Collected data ->
........
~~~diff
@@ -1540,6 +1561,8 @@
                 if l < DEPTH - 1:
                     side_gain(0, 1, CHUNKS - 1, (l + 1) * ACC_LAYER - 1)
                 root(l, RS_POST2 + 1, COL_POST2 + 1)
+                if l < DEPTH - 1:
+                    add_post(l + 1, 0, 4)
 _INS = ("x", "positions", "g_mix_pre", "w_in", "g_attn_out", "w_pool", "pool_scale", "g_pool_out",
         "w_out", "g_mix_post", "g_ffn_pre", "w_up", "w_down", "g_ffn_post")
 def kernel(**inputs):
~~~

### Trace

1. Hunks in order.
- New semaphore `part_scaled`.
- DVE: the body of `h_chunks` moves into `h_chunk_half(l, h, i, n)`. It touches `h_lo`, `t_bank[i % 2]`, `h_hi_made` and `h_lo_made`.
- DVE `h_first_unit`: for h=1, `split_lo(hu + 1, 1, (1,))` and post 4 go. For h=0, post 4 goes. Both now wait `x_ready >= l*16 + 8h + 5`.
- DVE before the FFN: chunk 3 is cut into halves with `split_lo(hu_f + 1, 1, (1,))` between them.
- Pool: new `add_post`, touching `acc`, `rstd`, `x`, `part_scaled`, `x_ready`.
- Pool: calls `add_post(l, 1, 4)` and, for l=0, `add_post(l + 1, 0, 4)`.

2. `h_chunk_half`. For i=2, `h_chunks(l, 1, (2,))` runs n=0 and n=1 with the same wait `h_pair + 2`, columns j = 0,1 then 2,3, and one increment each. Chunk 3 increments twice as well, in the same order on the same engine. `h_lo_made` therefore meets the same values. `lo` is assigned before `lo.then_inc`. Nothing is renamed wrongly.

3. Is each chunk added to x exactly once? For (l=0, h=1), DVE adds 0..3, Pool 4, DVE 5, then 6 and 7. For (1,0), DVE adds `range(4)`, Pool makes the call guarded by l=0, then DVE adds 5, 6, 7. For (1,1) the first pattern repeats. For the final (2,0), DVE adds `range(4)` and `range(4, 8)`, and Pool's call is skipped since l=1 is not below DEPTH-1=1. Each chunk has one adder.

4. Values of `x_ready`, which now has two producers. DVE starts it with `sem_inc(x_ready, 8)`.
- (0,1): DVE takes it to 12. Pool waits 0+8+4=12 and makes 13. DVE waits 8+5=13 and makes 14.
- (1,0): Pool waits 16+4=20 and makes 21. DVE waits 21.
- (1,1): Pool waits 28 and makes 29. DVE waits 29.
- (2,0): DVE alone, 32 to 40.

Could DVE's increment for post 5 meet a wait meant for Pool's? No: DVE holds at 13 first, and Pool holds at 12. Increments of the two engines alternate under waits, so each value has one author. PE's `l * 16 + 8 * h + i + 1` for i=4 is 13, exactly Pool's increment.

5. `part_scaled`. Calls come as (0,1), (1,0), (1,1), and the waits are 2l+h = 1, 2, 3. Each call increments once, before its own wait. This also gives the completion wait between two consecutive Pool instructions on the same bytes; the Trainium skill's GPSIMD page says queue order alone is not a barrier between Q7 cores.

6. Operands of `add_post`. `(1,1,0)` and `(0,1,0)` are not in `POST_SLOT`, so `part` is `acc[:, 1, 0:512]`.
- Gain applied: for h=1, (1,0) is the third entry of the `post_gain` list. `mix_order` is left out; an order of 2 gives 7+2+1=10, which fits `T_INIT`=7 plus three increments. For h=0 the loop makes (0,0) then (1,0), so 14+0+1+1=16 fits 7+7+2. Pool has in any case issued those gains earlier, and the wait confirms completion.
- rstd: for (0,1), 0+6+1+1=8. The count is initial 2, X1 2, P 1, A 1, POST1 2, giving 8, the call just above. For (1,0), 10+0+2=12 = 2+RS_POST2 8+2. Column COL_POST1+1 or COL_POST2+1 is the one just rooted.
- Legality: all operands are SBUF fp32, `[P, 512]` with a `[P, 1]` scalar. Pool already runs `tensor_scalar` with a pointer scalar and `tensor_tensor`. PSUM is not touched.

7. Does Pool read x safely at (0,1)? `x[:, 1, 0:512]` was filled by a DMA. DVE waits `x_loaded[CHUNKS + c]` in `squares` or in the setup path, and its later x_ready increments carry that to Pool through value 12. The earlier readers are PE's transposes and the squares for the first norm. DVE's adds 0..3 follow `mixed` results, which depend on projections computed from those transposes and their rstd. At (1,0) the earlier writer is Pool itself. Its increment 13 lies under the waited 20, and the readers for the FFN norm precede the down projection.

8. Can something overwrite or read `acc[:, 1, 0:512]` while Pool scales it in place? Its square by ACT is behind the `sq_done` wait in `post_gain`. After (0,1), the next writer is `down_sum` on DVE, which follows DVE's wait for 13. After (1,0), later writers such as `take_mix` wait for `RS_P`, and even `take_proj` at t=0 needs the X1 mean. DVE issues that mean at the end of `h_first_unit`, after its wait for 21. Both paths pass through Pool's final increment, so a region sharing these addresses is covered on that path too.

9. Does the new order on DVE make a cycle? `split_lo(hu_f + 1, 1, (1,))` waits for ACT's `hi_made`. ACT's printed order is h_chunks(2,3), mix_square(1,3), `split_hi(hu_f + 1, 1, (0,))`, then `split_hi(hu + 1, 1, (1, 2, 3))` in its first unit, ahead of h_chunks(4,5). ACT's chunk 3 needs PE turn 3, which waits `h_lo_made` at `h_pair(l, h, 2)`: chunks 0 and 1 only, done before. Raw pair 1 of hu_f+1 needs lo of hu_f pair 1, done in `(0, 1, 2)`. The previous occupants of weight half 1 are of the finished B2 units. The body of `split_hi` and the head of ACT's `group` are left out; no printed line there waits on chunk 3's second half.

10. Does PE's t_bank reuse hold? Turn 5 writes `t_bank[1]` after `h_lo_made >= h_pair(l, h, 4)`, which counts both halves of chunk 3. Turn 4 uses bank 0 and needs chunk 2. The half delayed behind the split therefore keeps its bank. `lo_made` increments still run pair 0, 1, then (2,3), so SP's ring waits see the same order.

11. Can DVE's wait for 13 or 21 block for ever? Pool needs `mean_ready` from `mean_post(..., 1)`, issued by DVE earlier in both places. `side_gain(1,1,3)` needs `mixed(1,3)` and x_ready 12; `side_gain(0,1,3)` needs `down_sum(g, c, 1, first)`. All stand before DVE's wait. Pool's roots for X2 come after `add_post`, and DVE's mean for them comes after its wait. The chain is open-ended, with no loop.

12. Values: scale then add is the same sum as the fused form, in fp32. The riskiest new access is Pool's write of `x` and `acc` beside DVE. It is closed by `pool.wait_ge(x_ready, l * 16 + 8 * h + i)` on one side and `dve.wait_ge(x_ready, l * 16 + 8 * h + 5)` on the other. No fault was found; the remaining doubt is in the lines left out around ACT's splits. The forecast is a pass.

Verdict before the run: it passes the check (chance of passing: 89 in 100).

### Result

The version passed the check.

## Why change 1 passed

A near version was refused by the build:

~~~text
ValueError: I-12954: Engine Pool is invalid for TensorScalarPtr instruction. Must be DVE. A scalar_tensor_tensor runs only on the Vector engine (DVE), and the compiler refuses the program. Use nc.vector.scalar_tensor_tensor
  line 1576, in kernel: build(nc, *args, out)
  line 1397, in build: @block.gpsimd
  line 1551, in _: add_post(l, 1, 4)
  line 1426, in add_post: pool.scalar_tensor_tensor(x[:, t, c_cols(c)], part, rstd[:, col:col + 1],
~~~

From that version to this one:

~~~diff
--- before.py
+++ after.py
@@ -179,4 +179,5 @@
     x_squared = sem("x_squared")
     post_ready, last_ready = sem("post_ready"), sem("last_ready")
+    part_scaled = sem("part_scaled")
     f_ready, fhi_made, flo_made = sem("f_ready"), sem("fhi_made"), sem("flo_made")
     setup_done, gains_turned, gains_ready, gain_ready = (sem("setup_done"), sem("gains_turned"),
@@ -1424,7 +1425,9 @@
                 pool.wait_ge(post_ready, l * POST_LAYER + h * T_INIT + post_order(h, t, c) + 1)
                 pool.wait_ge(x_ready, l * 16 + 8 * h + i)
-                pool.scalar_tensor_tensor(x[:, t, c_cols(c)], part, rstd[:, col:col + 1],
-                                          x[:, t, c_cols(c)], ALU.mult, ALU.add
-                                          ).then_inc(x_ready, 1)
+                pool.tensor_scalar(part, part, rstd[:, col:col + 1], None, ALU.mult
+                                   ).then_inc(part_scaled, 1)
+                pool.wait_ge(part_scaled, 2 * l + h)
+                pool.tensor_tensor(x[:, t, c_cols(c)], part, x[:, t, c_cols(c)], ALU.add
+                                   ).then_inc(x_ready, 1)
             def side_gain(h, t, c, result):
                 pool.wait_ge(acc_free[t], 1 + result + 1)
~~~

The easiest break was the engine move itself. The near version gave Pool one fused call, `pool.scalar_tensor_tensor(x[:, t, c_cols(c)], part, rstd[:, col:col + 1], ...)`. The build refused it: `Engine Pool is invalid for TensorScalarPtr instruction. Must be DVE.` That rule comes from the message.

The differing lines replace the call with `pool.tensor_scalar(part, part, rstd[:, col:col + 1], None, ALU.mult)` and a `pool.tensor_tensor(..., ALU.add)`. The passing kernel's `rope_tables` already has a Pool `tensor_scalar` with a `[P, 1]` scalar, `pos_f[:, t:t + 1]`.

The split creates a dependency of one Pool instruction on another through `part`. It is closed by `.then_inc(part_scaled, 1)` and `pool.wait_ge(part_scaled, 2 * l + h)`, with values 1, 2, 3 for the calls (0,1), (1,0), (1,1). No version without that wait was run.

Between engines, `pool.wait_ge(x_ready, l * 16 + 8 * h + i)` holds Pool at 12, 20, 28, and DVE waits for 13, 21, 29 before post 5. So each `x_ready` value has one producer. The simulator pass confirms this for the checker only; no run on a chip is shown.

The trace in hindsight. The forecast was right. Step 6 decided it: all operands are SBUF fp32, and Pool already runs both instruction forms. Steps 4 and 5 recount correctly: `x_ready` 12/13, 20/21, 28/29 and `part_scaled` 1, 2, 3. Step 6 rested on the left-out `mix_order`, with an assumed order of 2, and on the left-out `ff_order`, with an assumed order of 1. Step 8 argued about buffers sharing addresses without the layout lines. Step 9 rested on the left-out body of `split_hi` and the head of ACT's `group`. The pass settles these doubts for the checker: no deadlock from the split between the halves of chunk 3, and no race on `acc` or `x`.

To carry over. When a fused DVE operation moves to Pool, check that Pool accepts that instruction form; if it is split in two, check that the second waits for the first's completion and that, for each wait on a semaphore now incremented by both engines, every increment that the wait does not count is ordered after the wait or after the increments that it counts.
........
Work task -> Give only the lines from the one holding "- New semaphore" through the one holding "- DVE: the body", each restated exactly as it appears above.

Answer section ->
- New semaphore `part_scaled`.
- DVE: the body of `h_chunks` moves into `h_chunk_half(l, h, i, n)`. It touches `h_lo`, `t_bank[i % 2]`, `h_hi_made` and `h_lo_made`.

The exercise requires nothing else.